Work task:
Up through the line that contains "TensorE's granted clock", retype the entries exactly, beginning at the very first line.

Material for this task:

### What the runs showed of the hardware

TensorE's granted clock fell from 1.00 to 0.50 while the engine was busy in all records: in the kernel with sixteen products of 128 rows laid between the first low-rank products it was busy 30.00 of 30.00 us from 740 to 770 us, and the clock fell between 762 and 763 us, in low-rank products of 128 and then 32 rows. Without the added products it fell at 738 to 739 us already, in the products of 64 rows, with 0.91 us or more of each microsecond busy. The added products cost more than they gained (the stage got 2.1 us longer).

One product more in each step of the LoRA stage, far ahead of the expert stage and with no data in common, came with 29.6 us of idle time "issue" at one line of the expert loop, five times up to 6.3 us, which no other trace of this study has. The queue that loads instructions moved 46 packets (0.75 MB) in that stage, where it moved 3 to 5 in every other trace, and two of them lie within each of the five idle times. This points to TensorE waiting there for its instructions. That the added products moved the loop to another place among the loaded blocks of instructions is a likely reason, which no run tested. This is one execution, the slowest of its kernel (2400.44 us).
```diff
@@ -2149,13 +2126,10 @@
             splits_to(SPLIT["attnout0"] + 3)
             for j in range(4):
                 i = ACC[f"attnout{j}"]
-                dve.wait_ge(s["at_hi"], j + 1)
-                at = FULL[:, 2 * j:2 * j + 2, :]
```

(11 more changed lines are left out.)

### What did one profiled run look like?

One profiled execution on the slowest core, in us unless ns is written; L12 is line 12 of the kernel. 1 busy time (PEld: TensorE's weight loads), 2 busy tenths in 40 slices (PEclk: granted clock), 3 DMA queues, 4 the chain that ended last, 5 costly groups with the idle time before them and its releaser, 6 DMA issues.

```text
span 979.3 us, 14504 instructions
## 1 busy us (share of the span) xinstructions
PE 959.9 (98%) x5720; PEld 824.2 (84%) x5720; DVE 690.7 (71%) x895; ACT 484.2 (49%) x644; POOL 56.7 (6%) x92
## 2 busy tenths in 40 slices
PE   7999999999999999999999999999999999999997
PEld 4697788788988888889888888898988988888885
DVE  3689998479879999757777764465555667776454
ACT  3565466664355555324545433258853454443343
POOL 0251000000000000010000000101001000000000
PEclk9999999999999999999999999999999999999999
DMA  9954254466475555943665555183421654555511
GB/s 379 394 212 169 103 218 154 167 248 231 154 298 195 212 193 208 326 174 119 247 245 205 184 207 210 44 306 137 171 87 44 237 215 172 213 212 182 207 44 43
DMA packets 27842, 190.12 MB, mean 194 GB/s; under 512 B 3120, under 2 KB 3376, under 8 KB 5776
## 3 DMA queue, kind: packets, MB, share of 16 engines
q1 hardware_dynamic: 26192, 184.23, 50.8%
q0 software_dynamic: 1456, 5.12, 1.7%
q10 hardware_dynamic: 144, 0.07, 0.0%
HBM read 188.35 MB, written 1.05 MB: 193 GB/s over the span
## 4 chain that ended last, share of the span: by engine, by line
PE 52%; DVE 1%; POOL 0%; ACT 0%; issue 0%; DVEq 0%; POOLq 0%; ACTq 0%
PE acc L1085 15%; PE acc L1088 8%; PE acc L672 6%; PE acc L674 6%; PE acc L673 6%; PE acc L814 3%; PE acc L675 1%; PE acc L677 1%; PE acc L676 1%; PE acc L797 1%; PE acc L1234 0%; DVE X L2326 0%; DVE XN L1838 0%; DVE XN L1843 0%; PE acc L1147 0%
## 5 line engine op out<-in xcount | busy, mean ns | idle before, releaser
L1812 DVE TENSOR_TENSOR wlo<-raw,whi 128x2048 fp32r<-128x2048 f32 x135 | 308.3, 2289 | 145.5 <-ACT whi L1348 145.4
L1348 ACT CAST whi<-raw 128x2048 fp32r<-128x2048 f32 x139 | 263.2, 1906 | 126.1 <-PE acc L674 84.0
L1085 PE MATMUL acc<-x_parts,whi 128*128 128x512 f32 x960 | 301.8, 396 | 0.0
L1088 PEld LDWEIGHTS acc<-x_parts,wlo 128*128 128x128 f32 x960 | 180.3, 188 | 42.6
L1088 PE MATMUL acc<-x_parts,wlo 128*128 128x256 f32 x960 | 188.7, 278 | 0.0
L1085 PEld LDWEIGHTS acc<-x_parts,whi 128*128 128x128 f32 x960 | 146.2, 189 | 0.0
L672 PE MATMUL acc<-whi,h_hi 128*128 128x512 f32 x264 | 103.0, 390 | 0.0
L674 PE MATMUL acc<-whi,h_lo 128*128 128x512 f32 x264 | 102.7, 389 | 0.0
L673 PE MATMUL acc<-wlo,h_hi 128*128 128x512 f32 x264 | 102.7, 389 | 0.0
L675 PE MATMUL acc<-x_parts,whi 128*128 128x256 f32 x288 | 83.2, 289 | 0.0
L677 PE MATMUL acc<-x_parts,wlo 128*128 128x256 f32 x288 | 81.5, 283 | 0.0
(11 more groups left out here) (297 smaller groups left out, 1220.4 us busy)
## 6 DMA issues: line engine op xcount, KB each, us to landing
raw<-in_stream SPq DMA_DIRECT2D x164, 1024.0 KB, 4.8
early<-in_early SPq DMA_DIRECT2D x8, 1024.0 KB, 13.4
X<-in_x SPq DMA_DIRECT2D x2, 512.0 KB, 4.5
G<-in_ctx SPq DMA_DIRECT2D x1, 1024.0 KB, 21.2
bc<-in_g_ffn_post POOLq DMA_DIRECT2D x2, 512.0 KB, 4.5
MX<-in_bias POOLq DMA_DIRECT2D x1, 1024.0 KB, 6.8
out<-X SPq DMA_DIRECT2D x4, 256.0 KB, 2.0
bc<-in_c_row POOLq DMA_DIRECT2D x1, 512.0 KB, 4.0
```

Result of the task:
### What the runs showed of the hardware

TensorE's granted clock fell from 1.00 to 0.50 while the engine was busy in all records: in the kernel with sixteen products of 128 rows laid between the first low-rank products it was busy 30.00 of 30.00 us from 740 to 770 us, and the clock fell between 762 and 763 us, in low-rank products of 128 and then 32 rows. Without the added products it fell at 738 to 739 us already, in the products of 64 rows, with 0.91 us or more of each microsecond busy. The added products cost more than they gained (the stage got 2.1 us longer).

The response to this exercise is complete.